— SOURCE INFORMATION —
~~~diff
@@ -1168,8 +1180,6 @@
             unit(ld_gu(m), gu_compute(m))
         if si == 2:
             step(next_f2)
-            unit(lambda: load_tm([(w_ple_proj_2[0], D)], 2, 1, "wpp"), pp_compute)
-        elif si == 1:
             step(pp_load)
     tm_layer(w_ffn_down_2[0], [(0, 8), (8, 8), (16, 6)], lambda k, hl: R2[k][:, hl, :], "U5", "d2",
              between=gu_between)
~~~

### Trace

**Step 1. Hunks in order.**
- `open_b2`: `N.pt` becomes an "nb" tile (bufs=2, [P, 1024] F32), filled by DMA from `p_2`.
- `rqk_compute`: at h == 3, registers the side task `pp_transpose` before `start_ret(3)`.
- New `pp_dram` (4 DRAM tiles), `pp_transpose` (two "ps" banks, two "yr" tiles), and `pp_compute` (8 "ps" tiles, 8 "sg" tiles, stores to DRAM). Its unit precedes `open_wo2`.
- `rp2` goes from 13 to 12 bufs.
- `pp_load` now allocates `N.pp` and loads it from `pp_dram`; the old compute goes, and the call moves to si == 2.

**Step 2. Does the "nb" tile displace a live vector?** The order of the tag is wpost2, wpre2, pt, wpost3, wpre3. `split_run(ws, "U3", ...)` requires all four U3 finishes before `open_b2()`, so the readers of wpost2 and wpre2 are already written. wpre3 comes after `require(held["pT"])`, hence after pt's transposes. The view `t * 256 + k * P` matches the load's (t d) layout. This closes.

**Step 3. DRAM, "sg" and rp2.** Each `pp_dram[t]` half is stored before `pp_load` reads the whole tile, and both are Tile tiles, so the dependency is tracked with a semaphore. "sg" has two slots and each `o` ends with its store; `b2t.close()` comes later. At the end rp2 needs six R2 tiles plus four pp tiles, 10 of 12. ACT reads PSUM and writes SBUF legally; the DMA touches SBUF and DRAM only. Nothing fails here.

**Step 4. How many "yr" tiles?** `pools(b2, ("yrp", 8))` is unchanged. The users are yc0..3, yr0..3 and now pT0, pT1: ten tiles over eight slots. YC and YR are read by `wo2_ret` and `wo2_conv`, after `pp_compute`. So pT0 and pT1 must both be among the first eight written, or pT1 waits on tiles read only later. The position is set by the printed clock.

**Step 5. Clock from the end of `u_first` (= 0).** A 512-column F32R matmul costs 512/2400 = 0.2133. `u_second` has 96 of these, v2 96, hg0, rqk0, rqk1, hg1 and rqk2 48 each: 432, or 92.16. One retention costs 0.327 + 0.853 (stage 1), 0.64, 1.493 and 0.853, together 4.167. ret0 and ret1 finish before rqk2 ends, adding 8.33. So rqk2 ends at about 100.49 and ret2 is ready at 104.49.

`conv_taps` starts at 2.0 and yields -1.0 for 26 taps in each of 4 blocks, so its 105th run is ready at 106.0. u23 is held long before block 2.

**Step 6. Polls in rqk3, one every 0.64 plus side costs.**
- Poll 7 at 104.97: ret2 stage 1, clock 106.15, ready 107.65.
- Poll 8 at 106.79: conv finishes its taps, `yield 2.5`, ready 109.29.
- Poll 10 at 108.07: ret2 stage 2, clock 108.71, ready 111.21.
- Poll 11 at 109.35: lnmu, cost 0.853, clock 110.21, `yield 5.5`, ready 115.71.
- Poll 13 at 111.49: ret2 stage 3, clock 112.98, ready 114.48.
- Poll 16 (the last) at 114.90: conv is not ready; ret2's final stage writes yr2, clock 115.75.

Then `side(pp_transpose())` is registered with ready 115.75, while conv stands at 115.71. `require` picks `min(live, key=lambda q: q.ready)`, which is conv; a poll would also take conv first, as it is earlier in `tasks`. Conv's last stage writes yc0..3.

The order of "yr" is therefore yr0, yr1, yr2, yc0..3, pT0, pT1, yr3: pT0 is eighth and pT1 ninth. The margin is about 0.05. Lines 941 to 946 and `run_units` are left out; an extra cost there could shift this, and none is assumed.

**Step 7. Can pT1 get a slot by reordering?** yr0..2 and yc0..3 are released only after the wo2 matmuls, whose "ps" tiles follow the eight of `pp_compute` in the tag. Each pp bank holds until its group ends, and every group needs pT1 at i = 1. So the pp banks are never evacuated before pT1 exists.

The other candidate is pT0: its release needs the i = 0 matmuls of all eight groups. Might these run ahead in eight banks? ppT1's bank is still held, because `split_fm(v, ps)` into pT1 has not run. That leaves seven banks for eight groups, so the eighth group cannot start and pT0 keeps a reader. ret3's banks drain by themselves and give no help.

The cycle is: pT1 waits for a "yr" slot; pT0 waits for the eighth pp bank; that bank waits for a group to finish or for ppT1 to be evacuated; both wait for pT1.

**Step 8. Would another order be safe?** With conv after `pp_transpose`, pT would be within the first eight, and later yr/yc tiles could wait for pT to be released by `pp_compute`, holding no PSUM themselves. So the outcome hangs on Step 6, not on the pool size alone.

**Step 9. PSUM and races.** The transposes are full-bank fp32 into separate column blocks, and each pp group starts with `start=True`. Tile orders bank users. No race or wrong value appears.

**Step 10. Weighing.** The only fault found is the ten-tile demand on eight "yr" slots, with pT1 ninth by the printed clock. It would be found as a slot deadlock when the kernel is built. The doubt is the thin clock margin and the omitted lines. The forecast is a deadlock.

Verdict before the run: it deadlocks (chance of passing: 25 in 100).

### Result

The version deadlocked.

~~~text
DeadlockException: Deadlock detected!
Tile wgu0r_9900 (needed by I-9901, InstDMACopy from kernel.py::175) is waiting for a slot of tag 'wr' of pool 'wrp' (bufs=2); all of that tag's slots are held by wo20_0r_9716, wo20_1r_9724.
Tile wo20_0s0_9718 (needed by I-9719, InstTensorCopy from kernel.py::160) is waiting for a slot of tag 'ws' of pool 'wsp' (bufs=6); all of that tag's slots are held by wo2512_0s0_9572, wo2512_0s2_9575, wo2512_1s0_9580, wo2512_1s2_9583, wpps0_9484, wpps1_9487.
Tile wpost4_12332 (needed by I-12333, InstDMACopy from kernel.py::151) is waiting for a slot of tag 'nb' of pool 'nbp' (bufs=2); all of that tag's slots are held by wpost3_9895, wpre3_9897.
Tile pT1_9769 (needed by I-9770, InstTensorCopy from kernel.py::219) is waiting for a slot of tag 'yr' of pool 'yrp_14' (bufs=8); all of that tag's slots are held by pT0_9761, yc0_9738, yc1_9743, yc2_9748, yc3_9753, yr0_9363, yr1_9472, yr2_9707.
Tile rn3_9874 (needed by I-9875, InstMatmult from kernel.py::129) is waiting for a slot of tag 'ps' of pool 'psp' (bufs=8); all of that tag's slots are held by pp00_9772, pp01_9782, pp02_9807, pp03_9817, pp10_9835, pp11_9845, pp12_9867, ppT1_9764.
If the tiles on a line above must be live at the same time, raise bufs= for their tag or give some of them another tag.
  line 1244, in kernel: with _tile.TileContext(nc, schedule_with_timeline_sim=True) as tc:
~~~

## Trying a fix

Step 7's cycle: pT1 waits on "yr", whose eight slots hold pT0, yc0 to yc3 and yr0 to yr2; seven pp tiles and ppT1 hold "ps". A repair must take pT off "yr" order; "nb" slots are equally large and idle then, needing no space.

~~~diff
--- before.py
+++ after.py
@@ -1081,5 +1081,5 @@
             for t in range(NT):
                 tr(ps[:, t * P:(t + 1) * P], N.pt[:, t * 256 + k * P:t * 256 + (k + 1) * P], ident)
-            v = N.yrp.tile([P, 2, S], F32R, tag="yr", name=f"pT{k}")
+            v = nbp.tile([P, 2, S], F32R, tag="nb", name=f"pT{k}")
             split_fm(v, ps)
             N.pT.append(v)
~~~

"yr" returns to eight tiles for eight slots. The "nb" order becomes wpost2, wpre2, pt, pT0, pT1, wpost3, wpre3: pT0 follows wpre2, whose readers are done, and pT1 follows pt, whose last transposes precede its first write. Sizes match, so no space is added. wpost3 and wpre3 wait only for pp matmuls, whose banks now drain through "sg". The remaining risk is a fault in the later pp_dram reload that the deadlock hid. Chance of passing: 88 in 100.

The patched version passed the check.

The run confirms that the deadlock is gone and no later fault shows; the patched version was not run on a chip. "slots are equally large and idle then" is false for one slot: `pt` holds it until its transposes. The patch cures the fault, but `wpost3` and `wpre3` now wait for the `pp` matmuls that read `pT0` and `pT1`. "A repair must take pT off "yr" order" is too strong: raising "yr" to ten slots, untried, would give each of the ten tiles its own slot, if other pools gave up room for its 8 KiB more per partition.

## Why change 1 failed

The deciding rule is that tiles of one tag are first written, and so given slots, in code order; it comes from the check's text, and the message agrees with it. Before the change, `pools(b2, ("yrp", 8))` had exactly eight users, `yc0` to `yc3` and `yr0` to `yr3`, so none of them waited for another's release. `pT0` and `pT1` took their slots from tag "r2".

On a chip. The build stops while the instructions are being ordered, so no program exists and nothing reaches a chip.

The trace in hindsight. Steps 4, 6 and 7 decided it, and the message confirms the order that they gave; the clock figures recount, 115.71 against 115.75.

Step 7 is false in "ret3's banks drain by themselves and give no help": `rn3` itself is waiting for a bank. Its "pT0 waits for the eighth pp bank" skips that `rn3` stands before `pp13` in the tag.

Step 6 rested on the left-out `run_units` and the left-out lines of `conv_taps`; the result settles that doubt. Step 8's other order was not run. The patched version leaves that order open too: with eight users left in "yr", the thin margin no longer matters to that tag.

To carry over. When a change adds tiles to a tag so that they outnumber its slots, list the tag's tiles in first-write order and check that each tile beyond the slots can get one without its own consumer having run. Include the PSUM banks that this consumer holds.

— EXERCISE REQUIREMENTS —
Each line from the top of the material above through the line containing "to si == 2." must be output exactly, and no other line.

— RESPONSE BELOW —
~~~diff
@@ -1168,8 +1180,6 @@
             unit(ld_gu(m), gu_compute(m))
         if si == 2:
             step(next_f2)
-            unit(lambda: load_tm([(w_ple_proj_2[0], D)], 2, 1, "wpp"), pp_compute)
-        elif si == 1:
             step(pp_load)
     tm_layer(w_ffn_down_2[0], [(0, 8), (8, 8), (16, 6)], lambda k, hl: R2[k][:, hl, :], "U5", "d2",
              between=gu_between)
~~~

### Trace

**Step 1. Hunks in order.**
- `open_b2`: `N.pt` becomes an "nb" tile (bufs=2, [P, 1024] F32), filled by DMA from `p_2`.
- `rqk_compute`: at h == 3, registers the side task `pp_transpose` before `start_ret(3)`.
- New `pp_dram` (4 DRAM tiles), `pp_transpose` (two "ps" banks, two "yr" tiles), and `pp_compute` (8 "ps" tiles, 8 "sg" tiles, stores to DRAM). Its unit precedes `open_wo2`.
- `rp2` goes from 13 to 12 bufs.
- `pp_load` now allocates `N.pp` and loads it from `pp_dram`; the old compute goes, and the call moves to si == 2.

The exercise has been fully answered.